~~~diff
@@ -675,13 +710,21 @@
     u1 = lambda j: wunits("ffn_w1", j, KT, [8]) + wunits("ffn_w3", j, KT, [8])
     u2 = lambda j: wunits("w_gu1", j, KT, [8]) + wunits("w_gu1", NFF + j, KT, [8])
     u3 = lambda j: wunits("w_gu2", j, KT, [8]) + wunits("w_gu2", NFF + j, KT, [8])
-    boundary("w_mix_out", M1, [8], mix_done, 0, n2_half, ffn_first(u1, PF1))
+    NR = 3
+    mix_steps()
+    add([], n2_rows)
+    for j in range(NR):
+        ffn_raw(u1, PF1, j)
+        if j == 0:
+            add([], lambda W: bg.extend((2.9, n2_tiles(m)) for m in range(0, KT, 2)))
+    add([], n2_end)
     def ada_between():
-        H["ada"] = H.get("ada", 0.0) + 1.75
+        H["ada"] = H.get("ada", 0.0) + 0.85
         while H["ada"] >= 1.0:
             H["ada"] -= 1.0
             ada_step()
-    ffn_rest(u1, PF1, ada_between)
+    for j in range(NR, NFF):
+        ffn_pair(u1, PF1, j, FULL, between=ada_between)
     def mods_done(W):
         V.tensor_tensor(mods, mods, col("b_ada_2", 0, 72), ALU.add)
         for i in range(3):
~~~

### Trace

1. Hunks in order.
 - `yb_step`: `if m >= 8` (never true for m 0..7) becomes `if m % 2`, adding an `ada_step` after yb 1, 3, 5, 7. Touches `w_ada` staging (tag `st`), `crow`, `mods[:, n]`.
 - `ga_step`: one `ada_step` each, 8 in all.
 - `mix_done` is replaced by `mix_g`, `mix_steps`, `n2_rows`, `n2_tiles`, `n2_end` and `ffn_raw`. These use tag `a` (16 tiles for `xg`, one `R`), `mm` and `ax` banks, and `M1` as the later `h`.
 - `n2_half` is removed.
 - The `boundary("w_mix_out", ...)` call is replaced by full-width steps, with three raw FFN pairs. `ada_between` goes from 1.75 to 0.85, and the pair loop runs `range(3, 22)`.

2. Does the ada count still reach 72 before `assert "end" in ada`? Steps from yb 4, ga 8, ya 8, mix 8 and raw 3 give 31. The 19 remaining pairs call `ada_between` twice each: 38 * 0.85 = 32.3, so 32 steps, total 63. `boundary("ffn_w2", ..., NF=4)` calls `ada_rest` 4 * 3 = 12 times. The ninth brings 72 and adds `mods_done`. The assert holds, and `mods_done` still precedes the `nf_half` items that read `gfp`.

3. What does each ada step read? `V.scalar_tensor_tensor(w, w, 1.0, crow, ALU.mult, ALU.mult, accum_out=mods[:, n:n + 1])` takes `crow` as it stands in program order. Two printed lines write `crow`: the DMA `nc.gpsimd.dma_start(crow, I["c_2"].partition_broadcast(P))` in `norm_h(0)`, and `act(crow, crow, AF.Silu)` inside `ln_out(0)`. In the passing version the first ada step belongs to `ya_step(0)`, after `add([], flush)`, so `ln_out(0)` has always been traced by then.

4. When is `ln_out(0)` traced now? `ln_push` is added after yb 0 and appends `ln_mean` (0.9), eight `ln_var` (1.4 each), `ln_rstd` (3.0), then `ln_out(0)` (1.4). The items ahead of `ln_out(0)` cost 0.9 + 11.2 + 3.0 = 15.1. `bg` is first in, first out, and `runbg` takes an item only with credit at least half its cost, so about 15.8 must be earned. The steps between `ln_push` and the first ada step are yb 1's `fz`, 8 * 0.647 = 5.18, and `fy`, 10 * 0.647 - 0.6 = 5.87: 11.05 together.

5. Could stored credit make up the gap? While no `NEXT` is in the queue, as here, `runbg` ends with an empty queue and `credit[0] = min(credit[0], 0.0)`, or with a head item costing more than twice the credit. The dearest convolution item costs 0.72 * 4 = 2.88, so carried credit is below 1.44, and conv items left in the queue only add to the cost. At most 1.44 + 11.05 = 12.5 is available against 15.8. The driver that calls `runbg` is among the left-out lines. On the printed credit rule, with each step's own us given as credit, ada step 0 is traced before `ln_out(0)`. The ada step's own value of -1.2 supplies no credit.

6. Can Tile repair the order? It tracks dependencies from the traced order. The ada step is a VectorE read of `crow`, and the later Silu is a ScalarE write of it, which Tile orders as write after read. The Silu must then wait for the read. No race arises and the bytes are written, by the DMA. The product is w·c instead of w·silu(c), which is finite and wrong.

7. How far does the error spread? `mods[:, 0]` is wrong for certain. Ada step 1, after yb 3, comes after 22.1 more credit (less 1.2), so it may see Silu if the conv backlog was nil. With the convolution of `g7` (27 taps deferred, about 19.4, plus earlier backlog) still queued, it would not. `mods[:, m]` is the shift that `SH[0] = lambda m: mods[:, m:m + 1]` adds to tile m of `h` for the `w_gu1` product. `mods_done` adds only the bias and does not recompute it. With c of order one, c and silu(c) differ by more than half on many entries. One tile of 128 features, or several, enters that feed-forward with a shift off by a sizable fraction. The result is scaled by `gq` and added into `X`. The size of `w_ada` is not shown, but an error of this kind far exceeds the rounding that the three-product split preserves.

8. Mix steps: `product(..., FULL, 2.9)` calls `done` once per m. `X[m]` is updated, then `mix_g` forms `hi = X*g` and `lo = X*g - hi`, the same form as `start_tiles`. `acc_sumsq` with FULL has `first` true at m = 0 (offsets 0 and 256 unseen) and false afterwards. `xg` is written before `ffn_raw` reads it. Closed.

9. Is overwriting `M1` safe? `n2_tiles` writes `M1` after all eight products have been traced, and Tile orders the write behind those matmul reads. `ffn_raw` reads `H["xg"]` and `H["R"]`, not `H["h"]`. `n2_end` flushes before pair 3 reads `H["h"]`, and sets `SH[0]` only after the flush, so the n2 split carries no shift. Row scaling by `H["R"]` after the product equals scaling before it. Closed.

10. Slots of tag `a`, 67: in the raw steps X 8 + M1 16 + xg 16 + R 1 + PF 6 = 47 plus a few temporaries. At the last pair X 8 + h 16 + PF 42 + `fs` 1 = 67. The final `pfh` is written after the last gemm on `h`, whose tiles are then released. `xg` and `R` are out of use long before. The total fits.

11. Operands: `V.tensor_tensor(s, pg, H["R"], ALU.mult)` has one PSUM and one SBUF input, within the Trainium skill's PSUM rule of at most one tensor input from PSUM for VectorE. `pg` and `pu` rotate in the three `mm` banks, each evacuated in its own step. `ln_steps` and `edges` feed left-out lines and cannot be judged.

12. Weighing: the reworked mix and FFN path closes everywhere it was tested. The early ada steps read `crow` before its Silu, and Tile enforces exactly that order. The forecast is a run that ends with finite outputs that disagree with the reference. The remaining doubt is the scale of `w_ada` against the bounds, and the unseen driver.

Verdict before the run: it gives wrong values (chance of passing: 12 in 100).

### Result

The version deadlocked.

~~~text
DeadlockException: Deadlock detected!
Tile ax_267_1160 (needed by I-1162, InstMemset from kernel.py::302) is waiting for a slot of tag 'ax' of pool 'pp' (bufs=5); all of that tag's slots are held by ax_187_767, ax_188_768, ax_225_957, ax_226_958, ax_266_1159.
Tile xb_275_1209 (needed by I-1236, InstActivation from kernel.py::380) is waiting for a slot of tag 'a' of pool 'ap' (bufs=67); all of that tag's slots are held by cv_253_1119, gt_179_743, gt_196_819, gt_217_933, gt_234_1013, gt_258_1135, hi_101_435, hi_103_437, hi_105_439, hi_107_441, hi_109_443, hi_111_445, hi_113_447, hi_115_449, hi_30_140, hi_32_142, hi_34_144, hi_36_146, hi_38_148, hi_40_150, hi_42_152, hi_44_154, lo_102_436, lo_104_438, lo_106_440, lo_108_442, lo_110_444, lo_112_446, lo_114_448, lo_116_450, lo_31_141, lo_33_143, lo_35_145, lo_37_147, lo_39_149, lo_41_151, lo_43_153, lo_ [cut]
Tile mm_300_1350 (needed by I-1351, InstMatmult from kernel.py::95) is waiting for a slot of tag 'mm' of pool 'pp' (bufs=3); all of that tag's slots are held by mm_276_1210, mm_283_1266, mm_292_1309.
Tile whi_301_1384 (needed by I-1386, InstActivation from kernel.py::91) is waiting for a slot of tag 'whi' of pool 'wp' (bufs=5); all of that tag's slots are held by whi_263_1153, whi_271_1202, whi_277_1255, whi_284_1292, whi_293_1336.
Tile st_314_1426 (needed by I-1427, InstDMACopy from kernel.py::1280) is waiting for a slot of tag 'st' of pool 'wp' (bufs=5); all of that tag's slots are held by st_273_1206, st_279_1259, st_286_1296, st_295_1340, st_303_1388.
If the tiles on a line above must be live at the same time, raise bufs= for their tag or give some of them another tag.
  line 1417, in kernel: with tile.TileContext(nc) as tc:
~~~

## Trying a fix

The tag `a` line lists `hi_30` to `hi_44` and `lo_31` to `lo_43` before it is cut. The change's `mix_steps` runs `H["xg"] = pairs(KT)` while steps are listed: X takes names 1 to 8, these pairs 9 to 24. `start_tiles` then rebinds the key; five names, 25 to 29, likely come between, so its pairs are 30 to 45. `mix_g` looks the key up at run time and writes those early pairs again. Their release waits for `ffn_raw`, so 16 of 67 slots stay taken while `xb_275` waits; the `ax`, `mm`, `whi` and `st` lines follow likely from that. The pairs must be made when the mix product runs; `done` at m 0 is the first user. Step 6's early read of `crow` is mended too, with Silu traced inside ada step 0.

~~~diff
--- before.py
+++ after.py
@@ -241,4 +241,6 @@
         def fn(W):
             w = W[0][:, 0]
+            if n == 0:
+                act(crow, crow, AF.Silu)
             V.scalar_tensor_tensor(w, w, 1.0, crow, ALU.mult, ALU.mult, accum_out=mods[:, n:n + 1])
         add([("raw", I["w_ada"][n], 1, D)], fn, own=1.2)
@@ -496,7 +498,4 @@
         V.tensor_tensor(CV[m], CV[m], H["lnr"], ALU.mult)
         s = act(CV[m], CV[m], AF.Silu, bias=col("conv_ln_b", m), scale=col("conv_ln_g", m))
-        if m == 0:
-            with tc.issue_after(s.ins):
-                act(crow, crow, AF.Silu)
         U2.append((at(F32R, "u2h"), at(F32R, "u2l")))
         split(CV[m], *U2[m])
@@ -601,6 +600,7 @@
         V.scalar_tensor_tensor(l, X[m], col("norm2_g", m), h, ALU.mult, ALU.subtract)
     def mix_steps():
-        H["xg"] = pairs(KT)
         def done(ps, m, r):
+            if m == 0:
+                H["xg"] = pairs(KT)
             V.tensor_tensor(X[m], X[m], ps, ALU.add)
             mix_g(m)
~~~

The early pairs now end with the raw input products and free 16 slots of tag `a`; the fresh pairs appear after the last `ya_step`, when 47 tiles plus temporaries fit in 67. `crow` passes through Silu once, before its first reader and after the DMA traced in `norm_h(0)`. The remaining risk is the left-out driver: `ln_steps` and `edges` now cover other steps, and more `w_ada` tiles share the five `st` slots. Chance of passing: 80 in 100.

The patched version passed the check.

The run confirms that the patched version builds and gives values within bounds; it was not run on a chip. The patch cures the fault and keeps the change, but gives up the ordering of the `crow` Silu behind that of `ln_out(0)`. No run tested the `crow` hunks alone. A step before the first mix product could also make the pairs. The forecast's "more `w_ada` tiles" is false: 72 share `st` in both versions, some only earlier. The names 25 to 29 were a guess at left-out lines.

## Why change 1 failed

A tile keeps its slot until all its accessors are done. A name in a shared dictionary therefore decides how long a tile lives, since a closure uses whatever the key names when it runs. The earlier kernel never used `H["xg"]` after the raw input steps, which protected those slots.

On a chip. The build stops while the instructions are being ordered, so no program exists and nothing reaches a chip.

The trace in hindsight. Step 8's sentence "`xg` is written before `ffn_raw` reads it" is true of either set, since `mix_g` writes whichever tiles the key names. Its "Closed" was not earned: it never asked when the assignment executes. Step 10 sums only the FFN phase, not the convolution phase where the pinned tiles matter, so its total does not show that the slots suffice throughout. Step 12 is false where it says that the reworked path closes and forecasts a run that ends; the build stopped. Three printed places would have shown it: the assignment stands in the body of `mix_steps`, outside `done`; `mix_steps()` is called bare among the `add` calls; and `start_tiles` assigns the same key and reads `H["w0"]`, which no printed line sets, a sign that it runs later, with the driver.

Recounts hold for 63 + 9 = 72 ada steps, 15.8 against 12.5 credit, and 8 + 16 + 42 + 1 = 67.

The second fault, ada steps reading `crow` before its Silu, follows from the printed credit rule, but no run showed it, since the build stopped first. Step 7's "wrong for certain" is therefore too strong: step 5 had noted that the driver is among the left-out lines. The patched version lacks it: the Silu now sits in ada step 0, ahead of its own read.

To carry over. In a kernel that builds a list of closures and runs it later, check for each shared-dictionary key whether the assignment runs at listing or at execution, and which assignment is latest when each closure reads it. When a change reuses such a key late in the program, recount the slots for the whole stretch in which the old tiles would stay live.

***

- **TASK STATEMENT**
For the lines above, output exactly those from the line containing "If the tiles" through the line containing "line 1417, in", and skip the others.

- **ANSWER FOR THE TASK**
If the tiles on a line above must be live at the same time, raise bufs= for their tag or give some of them another tag.
  line 1417, in kernel: with tile.TileContext(nc) as tc:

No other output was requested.